Data items:
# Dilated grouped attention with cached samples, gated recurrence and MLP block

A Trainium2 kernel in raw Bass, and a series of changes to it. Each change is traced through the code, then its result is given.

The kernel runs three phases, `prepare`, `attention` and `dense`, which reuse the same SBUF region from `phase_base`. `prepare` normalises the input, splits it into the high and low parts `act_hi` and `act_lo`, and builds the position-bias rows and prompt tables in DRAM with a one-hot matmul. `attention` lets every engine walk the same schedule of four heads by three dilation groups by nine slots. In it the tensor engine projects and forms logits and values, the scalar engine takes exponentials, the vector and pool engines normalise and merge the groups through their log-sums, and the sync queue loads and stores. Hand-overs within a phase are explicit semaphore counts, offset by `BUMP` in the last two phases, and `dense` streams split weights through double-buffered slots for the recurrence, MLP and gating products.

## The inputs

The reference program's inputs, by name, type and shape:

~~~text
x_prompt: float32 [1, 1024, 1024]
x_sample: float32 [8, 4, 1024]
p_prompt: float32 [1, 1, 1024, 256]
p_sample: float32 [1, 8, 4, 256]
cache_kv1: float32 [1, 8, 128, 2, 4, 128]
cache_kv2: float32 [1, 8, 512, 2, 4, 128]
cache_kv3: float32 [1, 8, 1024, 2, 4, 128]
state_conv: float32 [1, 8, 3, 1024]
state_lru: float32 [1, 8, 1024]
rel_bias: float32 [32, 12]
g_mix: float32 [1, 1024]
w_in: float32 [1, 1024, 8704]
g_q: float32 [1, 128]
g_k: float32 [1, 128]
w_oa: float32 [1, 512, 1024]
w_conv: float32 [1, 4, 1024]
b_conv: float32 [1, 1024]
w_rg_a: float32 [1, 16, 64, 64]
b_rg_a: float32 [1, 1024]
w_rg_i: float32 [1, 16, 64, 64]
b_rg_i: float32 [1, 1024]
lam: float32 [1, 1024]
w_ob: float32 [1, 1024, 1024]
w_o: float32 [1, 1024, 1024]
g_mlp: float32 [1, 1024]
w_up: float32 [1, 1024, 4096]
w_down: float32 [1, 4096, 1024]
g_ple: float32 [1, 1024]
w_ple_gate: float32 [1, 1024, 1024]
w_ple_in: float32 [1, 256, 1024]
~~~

Instructions for the task ▸
Copy every line of the entries above in which "through" occurs.

Exercise response ▸
A Trainium2 kernel in raw Bass, and a series of changes to it. Each change is traced through the code, then its result is given.
The kernel runs three phases, `prepare`, `attention` and `dense`, which reuse the same SBUF region from `phase_base`. `prepare` normalises the input, splits it into the high and low parts `act_hi` and `act_lo`, and builds the position-bias rows and prompt tables in DRAM with a one-hot matmul. `attention` lets every engine walk the same schedule of four heads by three dilation groups by nine slots. In it the tensor engine projects and forms logits and values, the scalar engine takes exponentials, the vector and pool engines normalise and merge the groups through their log-sums, and the sync queue loads and stores. Hand-overs within a phase are explicit semaphore counts, offset by `BUMP` in the last two phases, and `dense` streams split weights through double-buffered slots for the recurrence, MLP and gating products.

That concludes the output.